## Task goal
Copy each line of the records below, from the first through the one that contains "(DEPTH, CONV_WIDTH, 2", exactly as written.

## Data for review
--------------------------------
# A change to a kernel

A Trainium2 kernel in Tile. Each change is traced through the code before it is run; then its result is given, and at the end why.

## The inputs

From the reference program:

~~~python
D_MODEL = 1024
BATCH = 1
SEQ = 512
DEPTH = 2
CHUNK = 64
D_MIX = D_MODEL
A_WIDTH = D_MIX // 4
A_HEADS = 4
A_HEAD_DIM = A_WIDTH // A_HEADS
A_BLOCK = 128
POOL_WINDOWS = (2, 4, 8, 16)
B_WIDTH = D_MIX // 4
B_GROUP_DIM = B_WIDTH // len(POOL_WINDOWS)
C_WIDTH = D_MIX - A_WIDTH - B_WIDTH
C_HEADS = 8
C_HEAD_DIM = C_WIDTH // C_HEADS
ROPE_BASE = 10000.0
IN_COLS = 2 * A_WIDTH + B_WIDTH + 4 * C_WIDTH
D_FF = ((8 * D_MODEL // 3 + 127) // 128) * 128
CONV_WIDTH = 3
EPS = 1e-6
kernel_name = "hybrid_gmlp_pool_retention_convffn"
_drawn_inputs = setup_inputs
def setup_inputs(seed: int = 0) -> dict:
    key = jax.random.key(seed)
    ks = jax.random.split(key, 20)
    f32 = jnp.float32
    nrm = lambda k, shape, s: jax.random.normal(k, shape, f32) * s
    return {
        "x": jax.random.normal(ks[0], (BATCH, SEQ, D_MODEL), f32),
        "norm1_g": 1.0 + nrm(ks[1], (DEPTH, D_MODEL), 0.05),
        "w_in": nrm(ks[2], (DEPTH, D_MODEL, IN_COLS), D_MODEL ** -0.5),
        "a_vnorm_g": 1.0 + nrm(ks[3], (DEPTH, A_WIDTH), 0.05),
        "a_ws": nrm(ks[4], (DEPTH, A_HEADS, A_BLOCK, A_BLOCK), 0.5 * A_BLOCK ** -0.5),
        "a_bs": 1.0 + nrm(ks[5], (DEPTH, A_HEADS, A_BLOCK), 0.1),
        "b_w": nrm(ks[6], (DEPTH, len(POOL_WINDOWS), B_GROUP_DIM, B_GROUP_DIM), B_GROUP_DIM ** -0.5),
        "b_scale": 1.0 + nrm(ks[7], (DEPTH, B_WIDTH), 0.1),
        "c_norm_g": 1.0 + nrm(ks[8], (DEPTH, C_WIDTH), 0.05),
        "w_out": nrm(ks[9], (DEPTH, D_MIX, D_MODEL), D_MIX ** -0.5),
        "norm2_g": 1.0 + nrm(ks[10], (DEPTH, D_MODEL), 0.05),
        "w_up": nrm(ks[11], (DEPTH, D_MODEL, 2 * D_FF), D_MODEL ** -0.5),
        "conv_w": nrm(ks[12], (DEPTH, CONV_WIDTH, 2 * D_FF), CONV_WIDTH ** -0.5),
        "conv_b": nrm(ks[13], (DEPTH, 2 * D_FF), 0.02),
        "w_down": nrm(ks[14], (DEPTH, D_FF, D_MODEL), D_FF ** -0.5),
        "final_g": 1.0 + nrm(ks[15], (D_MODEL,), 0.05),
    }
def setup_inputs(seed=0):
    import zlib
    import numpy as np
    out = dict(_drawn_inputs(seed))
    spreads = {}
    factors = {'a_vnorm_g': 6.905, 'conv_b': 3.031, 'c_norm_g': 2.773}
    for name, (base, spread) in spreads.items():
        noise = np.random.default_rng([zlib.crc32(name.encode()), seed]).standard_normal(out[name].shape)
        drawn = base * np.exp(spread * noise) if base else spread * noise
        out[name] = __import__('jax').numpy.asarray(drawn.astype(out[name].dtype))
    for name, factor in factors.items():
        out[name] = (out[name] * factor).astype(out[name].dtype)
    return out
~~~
--------------------------------
## Result for this exercise
# A change to a kernel

A Trainium2 kernel in Tile. Each change is traced through the code before it is run; then its result is given, and at the end why.

## The inputs

From the reference program:

~~~python
D_MODEL = 1024
BATCH = 1
SEQ = 512
DEPTH = 2
CHUNK = 64
D_MIX = D_MODEL
A_WIDTH = D_MIX // 4
A_HEADS = 4
A_HEAD_DIM = A_WIDTH // A_HEADS
A_BLOCK = 128
POOL_WINDOWS = (2, 4, 8, 16)
B_WIDTH = D_MIX // 4
B_GROUP_DIM = B_WIDTH // len(POOL_WINDOWS)
C_WIDTH = D_MIX - A_WIDTH - B_WIDTH
C_HEADS = 8
C_HEAD_DIM = C_WIDTH // C_HEADS
ROPE_BASE = 10000.0
IN_COLS = 2 * A_WIDTH + B_WIDTH + 4 * C_WIDTH
D_FF = ((8 * D_MODEL // 3 + 127) // 128) * 128
CONV_WIDTH = 3
EPS = 1e-6
kernel_name = "hybrid_gmlp_pool_retention_convffn"
_drawn_inputs = setup_inputs
def setup_inputs(seed: int = 0) -> dict:
    key = jax.random.key(seed)
    ks = jax.random.split(key, 20)
    f32 = jnp.float32
    nrm = lambda k, shape, s: jax.random.normal(k, shape, f32) * s
    return {
        "x": jax.random.normal(ks[0], (BATCH, SEQ, D_MODEL), f32),
        "norm1_g": 1.0 + nrm(ks[1], (DEPTH, D_MODEL), 0.05),
        "w_in": nrm(ks[2], (DEPTH, D_MODEL, IN_COLS), D_MODEL ** -0.5),
        "a_vnorm_g": 1.0 + nrm(ks[3], (DEPTH, A_WIDTH), 0.05),
        "a_ws": nrm(ks[4], (DEPTH, A_HEADS, A_BLOCK, A_BLOCK), 0.5 * A_BLOCK ** -0.5),
        "a_bs": 1.0 + nrm(ks[5], (DEPTH, A_HEADS, A_BLOCK), 0.1),
        "b_w": nrm(ks[6], (DEPTH, len(POOL_WINDOWS), B_GROUP_DIM, B_GROUP_DIM), B_GROUP_DIM ** -0.5),
        "b_scale": 1.0 + nrm(ks[7], (DEPTH, B_WIDTH), 0.1),
        "c_norm_g": 1.0 + nrm(ks[8], (DEPTH, C_WIDTH), 0.05),
        "w_out": nrm(ks[9], (DEPTH, D_MIX, D_MODEL), D_MIX ** -0.5),
        "norm2_g": 1.0 + nrm(ks[10], (DEPTH, D_MODEL), 0.05),
        "w_up": nrm(ks[11], (DEPTH, D_MODEL, 2 * D_FF), D_MODEL ** -0.5),
        "conv_w": nrm(ks[12], (DEPTH, CONV_WIDTH, 2 * D_FF), CONV_WIDTH ** -0.5),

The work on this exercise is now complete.